▸ **What is expected**: Set down exactly the lines of the listing below that begin at the one containing "11. Semaphore bookkeeping." and end at the last line, both included.

▸ **Material provided**:
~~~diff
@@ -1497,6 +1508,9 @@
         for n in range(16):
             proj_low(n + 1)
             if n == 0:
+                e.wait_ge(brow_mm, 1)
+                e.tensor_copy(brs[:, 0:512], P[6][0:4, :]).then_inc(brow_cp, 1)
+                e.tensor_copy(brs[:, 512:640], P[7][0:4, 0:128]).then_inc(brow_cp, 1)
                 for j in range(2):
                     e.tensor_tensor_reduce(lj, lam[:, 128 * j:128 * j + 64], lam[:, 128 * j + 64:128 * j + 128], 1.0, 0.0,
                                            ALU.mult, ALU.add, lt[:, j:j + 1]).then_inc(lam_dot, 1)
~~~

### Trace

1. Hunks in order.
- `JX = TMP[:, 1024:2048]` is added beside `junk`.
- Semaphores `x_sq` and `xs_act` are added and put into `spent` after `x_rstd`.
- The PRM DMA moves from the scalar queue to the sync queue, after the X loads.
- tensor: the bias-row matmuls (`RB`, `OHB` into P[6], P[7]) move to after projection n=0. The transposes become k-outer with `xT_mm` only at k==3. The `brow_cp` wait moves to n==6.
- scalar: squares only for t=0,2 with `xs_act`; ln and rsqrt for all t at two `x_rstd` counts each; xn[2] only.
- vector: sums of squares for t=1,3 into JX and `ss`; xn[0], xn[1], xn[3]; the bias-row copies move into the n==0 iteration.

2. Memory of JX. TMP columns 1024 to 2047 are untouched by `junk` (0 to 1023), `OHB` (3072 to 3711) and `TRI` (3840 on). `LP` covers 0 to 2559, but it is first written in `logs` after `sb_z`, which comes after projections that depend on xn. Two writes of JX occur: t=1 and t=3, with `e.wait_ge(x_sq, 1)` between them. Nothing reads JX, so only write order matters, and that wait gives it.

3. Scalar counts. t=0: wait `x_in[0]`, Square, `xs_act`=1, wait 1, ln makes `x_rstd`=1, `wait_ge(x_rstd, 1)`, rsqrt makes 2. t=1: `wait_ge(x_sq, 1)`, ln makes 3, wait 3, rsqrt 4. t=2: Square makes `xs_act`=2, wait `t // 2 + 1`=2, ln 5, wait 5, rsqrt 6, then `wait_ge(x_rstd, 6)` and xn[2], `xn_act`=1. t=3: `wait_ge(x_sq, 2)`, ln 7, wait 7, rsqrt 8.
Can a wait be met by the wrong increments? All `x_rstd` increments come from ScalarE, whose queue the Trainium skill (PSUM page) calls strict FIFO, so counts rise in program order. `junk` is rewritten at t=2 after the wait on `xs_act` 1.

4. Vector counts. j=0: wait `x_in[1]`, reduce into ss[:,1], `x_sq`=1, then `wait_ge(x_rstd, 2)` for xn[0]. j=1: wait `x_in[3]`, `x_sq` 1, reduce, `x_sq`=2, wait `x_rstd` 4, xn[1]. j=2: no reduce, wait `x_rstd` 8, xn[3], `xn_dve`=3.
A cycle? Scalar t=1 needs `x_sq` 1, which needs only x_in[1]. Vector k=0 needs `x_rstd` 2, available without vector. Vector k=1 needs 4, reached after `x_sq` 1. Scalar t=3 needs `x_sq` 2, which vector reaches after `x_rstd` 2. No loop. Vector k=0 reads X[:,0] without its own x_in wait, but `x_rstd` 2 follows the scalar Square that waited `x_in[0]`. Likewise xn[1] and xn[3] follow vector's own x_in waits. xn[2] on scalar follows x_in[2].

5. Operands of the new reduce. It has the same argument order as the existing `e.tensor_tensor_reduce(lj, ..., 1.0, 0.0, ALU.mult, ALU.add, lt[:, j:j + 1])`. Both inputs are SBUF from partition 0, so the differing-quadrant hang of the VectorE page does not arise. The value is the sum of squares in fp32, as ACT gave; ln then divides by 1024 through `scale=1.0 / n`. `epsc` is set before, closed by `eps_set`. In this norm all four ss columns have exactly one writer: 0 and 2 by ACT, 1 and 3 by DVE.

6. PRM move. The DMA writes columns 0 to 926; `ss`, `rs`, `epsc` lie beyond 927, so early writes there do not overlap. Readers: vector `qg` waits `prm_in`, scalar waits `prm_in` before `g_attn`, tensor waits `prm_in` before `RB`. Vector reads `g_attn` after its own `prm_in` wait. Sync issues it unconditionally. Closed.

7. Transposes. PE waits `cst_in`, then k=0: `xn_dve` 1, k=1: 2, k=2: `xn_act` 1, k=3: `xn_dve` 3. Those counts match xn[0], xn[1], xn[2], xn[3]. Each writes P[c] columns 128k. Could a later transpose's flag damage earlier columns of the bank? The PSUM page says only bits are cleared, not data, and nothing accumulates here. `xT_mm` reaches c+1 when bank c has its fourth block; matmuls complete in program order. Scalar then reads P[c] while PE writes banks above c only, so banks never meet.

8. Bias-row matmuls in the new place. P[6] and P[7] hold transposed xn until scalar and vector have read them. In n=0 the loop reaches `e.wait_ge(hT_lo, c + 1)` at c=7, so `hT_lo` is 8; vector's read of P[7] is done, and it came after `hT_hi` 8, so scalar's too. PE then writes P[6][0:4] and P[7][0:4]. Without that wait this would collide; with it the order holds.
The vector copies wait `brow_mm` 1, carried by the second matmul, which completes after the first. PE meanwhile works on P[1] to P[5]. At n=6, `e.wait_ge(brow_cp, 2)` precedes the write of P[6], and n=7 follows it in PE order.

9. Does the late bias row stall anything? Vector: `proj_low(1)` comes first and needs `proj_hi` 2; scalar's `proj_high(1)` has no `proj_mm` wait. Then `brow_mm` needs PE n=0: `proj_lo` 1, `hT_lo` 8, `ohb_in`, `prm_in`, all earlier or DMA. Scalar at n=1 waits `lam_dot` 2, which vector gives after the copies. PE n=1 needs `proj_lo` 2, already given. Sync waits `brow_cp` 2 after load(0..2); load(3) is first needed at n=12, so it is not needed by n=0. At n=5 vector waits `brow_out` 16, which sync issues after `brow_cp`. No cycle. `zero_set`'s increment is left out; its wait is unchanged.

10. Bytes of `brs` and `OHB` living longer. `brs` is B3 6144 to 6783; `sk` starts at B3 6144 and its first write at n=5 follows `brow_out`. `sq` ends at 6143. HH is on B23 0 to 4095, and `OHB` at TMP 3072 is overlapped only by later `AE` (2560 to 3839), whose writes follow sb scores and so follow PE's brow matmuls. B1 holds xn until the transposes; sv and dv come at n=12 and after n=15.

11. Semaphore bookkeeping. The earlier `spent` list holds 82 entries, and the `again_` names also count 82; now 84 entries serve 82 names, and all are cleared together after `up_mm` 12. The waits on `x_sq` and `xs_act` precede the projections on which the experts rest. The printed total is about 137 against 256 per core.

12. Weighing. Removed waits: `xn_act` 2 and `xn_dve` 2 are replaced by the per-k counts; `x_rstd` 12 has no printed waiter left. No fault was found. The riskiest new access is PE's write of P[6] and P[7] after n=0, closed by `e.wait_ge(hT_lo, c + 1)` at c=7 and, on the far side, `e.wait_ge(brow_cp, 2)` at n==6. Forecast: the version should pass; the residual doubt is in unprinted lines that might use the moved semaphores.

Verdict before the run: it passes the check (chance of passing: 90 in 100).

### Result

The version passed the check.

▸ **Answer below**:
11. Semaphore bookkeeping. The earlier `spent` list holds 82 entries, and the `again_` names also count 82; now 84 entries serve 82 names, and all are cleared together after `up_mm` 12. The waits on `x_sq` and `xs_act` precede the projections on which the experts rest. The printed total is about 137 against 256 per core.

12. Weighing. Removed waits: `xn_act` 2 and `xn_dve` 2 are replaced by the per-k counts; `x_rstd` 12 has no printed waiter left. No fault was found. The riskiest new access is PE's write of P[6] and P[7] after n=0, closed by `e.wait_ge(hT_lo, c + 1)` at c=7 and, on the far side, `e.wait_ge(brow_cp, 2)` at n==6. Forecast: the version should pass; the residual doubt is in unprinted lines that might use the moved semaphores.

Verdict before the run: it passes the check (chance of passing: 90 in 100).

### Result

The version passed the check.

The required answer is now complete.